*** ENTRIES SUPPLIED ***
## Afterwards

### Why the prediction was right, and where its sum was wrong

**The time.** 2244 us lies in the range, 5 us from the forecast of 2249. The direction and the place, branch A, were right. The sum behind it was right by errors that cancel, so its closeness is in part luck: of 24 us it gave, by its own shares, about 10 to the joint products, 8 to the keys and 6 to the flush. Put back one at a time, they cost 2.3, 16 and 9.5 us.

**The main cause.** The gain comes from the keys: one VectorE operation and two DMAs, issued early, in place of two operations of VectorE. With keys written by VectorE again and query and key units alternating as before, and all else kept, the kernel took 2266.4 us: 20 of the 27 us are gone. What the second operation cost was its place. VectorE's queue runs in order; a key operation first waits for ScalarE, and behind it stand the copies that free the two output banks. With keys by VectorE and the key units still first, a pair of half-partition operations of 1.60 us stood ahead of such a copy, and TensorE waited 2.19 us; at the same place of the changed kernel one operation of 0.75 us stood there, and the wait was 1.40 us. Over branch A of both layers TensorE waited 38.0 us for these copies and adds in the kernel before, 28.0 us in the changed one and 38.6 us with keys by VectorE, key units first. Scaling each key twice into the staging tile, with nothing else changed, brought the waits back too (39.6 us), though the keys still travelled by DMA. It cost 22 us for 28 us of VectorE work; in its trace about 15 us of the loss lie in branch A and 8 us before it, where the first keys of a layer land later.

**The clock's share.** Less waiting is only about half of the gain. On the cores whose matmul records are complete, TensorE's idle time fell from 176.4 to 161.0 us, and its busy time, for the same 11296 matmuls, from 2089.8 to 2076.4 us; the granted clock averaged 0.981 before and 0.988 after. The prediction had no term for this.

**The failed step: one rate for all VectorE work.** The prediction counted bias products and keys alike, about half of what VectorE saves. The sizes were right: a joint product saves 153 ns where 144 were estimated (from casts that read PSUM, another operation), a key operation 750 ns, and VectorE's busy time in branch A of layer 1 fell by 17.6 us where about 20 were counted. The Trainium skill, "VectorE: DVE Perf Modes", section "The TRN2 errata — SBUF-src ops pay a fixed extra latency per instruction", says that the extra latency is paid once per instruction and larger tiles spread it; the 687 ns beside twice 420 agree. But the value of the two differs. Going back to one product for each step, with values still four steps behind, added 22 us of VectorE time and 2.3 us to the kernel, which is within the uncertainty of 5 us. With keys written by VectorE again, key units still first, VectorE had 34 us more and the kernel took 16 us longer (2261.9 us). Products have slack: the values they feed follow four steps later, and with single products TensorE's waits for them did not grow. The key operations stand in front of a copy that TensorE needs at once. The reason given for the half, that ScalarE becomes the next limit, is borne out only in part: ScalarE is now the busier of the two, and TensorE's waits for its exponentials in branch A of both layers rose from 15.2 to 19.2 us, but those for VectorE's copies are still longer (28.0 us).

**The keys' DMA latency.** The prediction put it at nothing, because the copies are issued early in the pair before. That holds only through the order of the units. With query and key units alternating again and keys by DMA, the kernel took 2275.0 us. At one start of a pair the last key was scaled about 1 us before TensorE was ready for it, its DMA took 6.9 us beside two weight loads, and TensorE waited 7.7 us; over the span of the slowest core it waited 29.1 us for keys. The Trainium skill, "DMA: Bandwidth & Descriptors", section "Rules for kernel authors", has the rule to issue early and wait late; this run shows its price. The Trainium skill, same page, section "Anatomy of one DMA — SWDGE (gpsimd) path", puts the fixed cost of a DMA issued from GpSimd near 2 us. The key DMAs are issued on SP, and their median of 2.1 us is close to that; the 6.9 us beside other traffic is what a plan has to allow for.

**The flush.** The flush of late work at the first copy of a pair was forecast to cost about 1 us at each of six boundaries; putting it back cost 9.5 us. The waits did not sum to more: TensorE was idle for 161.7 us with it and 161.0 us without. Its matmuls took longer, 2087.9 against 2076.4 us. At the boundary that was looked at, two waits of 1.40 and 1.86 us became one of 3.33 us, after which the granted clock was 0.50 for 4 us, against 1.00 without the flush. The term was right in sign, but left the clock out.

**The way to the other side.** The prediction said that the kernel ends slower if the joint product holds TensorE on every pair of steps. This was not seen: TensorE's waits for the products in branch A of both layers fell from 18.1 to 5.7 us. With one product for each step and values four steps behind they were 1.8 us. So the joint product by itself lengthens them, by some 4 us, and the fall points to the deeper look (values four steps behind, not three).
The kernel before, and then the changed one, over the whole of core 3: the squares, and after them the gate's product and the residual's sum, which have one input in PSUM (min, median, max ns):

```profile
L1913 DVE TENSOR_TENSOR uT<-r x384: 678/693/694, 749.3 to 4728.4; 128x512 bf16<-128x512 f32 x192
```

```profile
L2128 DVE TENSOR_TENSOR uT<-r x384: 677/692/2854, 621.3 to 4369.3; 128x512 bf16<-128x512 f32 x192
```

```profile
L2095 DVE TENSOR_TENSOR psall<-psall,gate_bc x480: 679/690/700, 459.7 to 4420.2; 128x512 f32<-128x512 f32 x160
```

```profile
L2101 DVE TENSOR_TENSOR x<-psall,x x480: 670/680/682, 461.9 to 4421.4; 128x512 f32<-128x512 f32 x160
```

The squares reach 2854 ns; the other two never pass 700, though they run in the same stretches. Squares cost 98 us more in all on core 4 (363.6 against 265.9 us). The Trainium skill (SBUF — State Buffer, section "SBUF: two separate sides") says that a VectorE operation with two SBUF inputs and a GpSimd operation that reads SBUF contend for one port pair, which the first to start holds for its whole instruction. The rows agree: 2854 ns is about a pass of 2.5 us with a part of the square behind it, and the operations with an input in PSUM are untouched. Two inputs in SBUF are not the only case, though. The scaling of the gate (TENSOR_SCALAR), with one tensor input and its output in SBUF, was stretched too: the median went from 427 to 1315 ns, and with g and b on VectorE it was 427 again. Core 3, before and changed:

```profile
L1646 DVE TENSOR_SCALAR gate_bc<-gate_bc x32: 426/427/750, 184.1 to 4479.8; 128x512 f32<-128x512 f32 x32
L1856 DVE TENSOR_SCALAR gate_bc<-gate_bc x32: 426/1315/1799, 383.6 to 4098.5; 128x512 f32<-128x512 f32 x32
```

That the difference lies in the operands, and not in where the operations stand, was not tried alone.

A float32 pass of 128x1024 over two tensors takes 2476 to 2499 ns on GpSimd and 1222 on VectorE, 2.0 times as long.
*** End of ENTRIES SUPPLIED ***
HOW TO COMPLETE THIS TASK: Restate the data word for word. Begin at its first line, end at the line that contains "term for this.", and include both.

SOLUTION TO THIS EXERCISE:
## Afterwards

### Why the prediction was right, and where its sum was wrong

**The time.** 2244 us lies in the range, 5 us from the forecast of 2249. The direction and the place, branch A, were right. The sum behind it was right by errors that cancel, so its closeness is in part luck: of 24 us it gave, by its own shares, about 10 to the joint products, 8 to the keys and 6 to the flush. Put back one at a time, they cost 2.3, 16 and 9.5 us.

**The main cause.** The gain comes from the keys: one VectorE operation and two DMAs, issued early, in place of two operations of VectorE. With keys written by VectorE again and query and key units alternating as before, and all else kept, the kernel took 2266.4 us: 20 of the 27 us are gone. What the second operation cost was its place. VectorE's queue runs in order; a key operation first waits for ScalarE, and behind it stand the copies that free the two output banks. With keys by VectorE and the key units still first, a pair of half-partition operations of 1.60 us stood ahead of such a copy, and TensorE waited 2.19 us; at the same place of the changed kernel one operation of 0.75 us stood there, and the wait was 1.40 us. Over branch A of both layers TensorE waited 38.0 us for these copies and adds in the kernel before, 28.0 us in the changed one and 38.6 us with keys by VectorE, key units first. Scaling each key twice into the staging tile, with nothing else changed, brought the waits back too (39.6 us), though the keys still travelled by DMA. It cost 22 us for 28 us of VectorE work; in its trace about 15 us of the loss lie in branch A and 8 us before it, where the first keys of a layer land later.

**The clock's share.** Less waiting is only about half of the gain. On the cores whose matmul records are complete, TensorE's idle time fell from 176.4 to 161.0 us, and its busy time, for the same 11296 matmuls, from 2089.8 to 2076.4 us; the granted clock averaged 0.981 before and 0.988 after. The prediction had no term for this.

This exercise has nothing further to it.